» Work to be completed
Compute how many lines in the entries below include the string "return". Only the number is wanted.

» Records provided
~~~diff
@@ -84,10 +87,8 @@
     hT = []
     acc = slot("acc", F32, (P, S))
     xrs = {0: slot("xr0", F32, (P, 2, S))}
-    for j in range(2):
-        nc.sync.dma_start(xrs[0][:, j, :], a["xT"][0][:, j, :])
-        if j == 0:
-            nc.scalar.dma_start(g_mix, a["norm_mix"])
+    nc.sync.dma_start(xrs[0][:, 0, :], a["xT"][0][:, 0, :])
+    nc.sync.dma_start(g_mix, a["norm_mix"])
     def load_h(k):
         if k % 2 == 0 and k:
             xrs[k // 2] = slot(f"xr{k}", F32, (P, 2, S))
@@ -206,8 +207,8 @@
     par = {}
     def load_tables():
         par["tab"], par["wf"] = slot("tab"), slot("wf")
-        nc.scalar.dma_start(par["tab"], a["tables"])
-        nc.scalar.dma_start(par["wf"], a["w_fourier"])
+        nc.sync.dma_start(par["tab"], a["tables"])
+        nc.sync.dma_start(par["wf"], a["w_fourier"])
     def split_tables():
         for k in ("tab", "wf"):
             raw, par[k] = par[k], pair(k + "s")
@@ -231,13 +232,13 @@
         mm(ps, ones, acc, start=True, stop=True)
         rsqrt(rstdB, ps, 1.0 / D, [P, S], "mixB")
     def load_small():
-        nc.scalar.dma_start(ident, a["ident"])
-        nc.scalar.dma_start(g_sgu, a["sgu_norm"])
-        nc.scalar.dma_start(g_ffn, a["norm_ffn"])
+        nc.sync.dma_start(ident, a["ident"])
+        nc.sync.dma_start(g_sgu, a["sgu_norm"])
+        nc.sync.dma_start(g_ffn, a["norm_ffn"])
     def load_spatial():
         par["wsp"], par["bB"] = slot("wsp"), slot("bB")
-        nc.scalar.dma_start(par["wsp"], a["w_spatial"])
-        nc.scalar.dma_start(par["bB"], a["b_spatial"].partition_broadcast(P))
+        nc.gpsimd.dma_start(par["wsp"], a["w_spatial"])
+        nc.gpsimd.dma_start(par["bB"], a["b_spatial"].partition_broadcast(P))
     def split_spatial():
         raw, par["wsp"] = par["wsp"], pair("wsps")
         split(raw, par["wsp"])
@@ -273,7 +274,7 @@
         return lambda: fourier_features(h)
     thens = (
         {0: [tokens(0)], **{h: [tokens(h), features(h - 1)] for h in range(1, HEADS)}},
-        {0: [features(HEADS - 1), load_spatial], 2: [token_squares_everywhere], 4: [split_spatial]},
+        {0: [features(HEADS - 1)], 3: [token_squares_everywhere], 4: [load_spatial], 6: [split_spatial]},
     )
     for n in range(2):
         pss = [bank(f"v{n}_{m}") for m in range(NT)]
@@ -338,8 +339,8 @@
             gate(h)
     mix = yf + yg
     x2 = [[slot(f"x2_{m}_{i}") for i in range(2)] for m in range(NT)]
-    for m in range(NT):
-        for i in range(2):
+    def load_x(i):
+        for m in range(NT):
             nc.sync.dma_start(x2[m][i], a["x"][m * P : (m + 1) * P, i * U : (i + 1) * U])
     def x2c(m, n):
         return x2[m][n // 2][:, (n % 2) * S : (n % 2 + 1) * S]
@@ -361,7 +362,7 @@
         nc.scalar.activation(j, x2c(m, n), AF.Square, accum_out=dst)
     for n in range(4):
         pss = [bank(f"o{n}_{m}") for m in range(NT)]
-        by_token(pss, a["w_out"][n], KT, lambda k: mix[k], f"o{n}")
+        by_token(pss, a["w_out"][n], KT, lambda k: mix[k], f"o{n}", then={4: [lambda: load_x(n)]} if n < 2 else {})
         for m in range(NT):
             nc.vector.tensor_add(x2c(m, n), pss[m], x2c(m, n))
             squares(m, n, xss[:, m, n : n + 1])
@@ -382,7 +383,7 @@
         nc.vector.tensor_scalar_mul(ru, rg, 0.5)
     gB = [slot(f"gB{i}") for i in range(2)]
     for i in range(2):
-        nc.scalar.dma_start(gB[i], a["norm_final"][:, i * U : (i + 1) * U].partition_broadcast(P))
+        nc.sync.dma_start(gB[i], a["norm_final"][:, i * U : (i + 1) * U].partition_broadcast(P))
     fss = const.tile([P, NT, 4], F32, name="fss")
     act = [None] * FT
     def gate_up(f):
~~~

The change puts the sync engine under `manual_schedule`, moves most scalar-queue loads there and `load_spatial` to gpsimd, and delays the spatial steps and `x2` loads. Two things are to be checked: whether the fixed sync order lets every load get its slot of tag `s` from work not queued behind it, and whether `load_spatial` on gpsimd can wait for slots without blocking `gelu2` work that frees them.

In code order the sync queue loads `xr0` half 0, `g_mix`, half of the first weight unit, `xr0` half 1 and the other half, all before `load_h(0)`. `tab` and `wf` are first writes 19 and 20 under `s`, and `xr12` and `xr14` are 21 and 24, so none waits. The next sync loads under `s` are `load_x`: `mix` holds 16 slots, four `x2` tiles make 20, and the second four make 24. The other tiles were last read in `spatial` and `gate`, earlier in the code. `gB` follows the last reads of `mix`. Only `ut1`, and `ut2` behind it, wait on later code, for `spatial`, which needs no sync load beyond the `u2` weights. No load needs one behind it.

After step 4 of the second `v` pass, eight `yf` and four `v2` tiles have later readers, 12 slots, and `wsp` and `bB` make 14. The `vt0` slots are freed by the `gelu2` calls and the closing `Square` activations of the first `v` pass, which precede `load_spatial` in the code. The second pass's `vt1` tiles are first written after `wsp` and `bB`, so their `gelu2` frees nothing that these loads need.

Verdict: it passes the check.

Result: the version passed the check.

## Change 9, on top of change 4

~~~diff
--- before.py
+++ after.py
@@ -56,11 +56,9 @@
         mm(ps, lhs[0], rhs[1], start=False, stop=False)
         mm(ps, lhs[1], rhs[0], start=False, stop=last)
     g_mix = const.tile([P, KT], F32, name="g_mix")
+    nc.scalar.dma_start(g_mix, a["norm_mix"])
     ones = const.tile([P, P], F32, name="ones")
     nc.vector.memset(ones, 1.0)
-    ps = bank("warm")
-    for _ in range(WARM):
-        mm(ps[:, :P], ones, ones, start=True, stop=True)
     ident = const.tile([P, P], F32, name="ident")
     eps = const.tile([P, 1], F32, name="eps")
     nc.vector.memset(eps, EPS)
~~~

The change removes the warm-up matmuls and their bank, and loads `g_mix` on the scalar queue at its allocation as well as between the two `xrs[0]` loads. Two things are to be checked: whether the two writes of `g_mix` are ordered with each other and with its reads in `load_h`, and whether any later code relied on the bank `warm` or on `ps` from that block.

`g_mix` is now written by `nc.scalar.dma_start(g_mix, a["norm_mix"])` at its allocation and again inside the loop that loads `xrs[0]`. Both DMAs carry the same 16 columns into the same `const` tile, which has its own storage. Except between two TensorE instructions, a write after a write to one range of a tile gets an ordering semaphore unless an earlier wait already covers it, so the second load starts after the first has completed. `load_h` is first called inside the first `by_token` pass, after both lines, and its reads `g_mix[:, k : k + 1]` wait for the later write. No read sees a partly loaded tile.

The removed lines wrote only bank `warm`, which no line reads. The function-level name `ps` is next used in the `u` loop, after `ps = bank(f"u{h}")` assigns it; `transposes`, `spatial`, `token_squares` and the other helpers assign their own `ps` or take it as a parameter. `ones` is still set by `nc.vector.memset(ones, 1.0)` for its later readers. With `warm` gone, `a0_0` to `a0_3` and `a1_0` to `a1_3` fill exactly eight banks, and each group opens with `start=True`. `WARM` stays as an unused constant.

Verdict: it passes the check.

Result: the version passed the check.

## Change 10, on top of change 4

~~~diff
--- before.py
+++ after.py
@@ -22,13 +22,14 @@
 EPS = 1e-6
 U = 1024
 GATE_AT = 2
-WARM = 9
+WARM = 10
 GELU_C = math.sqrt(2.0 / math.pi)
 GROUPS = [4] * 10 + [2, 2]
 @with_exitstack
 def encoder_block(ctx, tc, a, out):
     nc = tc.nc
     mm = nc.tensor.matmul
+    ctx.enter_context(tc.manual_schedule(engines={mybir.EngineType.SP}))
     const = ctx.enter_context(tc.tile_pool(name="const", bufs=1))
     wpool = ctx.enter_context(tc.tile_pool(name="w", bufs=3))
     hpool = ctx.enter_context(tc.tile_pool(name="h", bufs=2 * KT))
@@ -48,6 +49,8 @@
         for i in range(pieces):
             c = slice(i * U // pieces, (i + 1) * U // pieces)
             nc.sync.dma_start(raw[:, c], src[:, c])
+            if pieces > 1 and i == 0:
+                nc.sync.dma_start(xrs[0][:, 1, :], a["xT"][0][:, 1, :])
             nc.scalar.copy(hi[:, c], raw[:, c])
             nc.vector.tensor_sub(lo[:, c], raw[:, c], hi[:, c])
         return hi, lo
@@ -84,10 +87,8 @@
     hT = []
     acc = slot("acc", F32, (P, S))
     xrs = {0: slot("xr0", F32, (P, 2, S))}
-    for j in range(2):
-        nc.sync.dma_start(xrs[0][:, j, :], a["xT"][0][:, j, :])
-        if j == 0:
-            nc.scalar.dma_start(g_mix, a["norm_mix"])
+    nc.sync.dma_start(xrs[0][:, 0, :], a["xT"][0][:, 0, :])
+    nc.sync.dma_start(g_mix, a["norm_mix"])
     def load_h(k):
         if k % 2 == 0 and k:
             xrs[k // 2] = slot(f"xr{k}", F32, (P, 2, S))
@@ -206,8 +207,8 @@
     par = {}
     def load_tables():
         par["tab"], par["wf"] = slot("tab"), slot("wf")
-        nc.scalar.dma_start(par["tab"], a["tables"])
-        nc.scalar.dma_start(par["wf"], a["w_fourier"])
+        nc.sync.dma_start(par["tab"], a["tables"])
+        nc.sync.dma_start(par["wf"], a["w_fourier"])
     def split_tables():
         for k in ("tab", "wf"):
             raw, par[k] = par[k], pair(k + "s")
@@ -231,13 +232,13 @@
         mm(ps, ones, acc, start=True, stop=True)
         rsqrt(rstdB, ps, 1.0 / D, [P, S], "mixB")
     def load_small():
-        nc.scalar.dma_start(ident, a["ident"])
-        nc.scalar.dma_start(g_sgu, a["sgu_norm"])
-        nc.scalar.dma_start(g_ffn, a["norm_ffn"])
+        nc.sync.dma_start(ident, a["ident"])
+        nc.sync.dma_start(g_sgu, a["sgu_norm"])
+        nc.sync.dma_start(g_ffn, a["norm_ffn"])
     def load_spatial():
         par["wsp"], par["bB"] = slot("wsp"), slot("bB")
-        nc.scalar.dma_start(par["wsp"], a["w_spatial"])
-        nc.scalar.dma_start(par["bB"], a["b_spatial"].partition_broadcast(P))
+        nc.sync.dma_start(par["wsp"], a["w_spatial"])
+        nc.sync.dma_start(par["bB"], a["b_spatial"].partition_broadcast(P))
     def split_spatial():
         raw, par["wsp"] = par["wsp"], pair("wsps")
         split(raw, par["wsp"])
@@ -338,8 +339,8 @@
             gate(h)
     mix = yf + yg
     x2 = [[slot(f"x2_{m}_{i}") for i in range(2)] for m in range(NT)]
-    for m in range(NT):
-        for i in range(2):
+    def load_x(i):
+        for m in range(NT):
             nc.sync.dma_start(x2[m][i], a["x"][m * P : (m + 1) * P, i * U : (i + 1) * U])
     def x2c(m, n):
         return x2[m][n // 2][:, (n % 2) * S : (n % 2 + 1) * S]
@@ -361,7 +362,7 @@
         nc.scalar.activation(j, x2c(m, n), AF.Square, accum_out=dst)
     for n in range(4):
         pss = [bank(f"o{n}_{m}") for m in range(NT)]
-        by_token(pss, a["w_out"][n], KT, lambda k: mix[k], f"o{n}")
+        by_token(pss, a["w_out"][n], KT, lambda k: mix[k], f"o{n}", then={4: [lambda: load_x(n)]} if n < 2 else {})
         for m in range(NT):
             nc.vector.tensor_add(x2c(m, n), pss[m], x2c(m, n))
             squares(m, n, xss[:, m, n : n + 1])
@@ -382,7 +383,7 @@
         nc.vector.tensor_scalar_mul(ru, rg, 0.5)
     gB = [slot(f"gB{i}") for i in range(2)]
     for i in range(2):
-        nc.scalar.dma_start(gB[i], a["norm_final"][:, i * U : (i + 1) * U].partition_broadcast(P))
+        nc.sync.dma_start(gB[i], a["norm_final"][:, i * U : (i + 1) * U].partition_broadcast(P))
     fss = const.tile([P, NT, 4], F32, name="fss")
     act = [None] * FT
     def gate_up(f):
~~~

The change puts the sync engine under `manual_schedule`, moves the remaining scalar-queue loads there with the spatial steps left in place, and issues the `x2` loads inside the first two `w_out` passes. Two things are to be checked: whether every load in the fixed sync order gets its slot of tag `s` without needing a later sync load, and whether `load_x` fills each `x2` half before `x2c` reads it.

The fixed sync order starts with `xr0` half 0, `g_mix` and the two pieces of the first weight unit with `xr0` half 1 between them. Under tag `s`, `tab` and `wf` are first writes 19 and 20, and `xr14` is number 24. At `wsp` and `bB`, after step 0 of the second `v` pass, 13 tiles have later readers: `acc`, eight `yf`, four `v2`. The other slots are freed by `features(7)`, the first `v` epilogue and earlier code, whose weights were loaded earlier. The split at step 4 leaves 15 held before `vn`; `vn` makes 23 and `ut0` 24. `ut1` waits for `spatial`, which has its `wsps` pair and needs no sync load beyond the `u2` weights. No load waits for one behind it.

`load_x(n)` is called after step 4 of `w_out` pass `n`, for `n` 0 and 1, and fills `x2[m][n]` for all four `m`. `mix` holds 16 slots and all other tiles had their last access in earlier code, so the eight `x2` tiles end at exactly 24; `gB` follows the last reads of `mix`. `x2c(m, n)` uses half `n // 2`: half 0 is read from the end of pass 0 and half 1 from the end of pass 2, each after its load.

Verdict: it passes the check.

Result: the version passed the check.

» Problem solution
4